-- Opening Marker --

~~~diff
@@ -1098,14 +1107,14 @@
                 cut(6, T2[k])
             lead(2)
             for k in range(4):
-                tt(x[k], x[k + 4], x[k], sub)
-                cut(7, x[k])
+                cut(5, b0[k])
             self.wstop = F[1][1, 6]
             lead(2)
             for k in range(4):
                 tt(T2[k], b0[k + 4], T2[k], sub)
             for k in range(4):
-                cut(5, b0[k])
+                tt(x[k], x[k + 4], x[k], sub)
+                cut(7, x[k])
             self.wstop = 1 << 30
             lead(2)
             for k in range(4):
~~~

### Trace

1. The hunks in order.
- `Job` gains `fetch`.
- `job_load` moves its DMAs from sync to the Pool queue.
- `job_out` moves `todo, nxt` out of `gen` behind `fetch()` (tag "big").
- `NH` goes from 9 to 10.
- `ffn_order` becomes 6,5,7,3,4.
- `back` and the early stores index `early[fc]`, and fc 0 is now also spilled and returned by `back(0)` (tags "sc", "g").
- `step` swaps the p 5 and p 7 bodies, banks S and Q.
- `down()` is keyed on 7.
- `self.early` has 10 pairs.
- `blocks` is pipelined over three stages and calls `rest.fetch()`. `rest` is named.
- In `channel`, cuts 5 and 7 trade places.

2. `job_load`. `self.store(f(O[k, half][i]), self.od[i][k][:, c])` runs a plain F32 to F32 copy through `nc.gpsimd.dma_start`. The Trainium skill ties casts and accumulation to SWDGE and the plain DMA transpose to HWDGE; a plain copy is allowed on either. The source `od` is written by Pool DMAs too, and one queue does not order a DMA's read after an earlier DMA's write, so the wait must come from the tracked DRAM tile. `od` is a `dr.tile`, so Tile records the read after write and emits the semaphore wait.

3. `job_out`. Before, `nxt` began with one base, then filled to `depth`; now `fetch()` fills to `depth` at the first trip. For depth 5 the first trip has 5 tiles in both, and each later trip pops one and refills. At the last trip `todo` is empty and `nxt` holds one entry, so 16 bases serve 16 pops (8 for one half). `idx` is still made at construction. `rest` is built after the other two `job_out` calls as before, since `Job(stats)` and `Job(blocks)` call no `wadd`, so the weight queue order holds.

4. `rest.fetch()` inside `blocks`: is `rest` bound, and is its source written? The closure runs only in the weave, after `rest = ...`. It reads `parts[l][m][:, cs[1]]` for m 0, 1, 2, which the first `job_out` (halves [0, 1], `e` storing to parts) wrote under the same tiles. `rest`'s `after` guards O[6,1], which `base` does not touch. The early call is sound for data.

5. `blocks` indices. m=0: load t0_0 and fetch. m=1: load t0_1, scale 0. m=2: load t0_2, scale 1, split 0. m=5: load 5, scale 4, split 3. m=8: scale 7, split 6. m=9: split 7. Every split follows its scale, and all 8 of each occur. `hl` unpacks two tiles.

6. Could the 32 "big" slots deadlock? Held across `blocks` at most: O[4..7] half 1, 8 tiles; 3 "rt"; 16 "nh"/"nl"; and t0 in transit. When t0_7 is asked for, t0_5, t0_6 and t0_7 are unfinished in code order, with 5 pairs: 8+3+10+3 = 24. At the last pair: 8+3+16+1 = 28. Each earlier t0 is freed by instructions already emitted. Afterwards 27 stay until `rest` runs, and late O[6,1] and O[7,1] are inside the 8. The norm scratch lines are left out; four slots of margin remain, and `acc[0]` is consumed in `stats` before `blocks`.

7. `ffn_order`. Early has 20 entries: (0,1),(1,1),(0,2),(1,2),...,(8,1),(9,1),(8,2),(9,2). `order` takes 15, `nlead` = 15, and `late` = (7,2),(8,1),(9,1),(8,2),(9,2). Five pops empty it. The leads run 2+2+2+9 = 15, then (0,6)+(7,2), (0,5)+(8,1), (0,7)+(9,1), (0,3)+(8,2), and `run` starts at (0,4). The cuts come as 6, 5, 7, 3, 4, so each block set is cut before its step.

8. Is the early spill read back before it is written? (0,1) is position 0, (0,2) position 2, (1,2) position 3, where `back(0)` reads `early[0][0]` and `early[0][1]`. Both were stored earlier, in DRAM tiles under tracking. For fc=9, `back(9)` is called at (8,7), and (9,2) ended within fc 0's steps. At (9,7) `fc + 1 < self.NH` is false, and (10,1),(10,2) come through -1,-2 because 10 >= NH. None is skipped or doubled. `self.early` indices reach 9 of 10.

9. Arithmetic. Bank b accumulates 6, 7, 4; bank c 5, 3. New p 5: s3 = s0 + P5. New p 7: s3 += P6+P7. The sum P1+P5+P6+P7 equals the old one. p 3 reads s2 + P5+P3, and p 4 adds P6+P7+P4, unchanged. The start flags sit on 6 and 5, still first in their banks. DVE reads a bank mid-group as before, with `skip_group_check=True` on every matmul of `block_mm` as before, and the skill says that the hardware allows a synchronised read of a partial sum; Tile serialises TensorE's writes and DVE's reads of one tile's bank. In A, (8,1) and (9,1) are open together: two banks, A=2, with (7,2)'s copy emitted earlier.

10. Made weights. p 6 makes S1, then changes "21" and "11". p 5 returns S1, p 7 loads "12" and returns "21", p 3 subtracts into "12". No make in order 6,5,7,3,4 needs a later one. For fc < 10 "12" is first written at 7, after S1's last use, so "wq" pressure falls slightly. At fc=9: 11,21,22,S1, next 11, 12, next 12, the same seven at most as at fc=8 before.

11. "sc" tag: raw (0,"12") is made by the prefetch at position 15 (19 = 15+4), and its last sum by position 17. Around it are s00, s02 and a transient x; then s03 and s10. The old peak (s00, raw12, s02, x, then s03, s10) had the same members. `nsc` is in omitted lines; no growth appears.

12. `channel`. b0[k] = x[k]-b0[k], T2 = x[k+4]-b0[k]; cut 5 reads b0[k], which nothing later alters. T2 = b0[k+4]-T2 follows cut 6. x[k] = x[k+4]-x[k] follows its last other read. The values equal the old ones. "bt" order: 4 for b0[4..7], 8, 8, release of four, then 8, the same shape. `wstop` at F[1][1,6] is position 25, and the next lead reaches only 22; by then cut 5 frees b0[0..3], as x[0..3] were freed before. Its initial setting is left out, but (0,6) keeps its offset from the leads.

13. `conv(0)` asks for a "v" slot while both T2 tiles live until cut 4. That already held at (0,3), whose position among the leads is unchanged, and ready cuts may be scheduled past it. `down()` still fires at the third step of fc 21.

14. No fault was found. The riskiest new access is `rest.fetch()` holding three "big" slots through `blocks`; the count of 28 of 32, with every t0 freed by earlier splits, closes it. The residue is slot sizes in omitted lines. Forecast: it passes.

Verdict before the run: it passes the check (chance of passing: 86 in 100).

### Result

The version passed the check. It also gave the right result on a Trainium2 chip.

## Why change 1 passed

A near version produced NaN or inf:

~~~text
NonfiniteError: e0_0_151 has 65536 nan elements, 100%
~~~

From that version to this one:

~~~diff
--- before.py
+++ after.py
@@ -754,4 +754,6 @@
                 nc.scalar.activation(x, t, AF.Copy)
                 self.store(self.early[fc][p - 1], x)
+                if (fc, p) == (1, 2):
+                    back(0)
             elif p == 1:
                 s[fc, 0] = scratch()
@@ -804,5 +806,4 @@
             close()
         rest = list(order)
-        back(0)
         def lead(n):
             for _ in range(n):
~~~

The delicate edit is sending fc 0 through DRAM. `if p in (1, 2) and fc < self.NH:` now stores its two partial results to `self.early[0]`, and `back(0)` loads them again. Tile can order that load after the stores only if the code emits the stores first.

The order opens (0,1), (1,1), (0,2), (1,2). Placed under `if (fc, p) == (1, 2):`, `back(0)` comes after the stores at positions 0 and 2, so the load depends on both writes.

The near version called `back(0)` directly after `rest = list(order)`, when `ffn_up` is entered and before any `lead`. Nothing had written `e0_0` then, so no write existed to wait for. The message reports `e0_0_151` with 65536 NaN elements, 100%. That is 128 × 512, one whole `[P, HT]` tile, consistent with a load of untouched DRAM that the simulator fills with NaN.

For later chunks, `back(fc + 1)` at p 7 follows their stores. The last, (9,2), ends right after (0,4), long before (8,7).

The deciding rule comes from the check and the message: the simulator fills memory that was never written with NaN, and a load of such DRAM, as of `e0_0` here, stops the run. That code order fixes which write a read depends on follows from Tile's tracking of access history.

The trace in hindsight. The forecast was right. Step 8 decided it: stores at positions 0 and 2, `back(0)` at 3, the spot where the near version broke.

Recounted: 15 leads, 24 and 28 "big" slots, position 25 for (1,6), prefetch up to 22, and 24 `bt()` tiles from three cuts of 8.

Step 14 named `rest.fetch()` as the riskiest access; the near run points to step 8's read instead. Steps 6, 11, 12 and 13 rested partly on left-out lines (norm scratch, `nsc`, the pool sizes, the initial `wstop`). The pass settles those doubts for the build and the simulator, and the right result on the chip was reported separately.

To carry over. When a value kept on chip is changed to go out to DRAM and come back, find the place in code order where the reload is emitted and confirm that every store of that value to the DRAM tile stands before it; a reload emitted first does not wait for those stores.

-- Closing Marker --

## [REQUIREMENT]
From the material above, retype precisely the lines between the line holding "is pipelined over" and the line holding "7 trade places.", inclusive, and nothing beyond them.

## [EXERCISE ANSWER]
- `blocks` is pipelined over three stages and calls `rest.fetch()`. `rest` is named.
- In `channel`, cuts 5 and 7 trade places.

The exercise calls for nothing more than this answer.